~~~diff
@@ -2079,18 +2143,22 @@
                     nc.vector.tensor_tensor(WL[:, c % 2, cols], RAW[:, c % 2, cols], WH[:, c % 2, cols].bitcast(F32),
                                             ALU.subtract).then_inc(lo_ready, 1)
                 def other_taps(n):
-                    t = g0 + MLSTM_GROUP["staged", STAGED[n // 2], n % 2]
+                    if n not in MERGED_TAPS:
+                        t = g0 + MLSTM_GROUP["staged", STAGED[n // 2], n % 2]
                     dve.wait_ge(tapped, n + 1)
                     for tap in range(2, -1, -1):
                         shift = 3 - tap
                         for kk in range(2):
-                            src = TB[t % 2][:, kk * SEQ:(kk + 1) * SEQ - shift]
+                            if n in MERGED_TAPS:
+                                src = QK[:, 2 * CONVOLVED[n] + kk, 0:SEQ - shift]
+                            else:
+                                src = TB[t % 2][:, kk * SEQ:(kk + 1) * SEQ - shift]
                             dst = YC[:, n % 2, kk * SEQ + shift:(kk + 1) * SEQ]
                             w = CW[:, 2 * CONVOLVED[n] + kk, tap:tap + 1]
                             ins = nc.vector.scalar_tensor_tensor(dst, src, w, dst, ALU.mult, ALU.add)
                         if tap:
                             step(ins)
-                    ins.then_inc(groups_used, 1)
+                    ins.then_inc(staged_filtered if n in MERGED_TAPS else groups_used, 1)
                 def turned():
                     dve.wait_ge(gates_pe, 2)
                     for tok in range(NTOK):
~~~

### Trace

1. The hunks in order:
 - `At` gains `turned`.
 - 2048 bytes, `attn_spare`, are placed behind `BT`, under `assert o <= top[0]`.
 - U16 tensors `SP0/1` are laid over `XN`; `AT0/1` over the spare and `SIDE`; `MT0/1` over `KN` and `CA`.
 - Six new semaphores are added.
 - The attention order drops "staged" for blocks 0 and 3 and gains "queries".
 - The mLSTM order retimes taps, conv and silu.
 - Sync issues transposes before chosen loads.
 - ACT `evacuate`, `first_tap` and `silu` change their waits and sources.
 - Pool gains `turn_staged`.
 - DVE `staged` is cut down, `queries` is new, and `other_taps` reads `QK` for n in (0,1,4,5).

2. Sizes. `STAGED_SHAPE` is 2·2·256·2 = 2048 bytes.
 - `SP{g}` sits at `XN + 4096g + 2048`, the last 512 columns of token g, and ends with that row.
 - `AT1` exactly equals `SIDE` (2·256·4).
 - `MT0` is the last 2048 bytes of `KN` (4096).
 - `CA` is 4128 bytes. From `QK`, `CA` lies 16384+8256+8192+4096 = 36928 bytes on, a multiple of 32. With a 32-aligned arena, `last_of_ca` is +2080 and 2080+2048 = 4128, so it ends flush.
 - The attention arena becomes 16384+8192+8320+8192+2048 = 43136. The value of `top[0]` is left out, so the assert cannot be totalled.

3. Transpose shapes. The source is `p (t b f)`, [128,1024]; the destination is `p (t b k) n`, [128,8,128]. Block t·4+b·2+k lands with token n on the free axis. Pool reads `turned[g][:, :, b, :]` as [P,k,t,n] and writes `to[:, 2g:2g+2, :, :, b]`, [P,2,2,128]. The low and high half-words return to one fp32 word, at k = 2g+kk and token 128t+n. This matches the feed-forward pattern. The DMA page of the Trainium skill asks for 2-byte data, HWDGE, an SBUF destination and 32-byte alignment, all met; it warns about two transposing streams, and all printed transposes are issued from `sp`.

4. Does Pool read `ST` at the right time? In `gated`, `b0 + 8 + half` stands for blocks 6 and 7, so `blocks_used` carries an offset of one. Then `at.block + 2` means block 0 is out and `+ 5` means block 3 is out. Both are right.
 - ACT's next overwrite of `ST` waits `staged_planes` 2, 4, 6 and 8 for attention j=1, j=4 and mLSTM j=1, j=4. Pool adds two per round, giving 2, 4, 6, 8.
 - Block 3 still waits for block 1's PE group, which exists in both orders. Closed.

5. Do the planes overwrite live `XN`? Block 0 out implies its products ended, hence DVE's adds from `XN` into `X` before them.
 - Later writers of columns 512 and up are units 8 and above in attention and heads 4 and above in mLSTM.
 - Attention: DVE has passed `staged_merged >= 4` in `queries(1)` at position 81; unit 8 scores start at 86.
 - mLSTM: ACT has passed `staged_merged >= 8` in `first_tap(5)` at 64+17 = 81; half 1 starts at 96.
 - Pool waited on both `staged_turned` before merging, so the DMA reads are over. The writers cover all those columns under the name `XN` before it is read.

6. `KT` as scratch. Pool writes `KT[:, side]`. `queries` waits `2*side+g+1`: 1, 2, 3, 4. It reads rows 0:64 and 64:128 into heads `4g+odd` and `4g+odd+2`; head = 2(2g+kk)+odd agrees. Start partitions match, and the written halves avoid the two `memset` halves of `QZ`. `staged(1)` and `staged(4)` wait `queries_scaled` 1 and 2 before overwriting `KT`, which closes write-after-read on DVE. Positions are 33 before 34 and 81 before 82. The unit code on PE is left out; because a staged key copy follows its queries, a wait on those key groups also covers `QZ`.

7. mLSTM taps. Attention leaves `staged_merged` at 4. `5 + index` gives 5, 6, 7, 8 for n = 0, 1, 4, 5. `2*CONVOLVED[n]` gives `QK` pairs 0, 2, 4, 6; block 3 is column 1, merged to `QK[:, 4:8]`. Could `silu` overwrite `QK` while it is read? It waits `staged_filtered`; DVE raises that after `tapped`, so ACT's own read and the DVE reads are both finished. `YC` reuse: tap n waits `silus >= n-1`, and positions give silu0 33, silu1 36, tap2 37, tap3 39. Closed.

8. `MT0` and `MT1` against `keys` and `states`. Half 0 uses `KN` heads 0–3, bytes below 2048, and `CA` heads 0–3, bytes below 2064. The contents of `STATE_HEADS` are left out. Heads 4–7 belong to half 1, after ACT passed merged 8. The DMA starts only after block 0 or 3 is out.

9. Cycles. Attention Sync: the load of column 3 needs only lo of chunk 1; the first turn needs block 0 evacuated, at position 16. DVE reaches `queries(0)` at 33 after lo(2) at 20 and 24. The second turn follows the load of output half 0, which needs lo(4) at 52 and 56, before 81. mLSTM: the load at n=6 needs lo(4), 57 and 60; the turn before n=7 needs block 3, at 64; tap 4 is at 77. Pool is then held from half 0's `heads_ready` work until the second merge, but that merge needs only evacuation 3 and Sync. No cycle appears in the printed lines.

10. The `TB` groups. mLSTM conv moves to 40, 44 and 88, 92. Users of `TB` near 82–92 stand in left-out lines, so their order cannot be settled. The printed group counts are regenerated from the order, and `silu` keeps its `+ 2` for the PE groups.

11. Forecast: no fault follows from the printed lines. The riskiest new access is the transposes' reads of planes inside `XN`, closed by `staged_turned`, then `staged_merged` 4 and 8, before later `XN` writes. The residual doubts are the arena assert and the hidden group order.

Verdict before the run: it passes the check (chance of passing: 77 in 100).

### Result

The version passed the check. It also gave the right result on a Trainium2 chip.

——

### EXERCISE DESCRIPTION:
I need every line from the material that contains the word "adds".

### RESULT:
 - ACT's next overwrite of `ST` waits `staged_planes` 2, 4, 6 and 8 for attention j=1, j=4 and mLSTM j=1, j=4. Pool adds two per round, giving 2, 4, 6, 8.
5. Do the planes overwrite live `XN`? Block 0 out implies its products ended, hence DVE's adds from `XN` into `X` before them.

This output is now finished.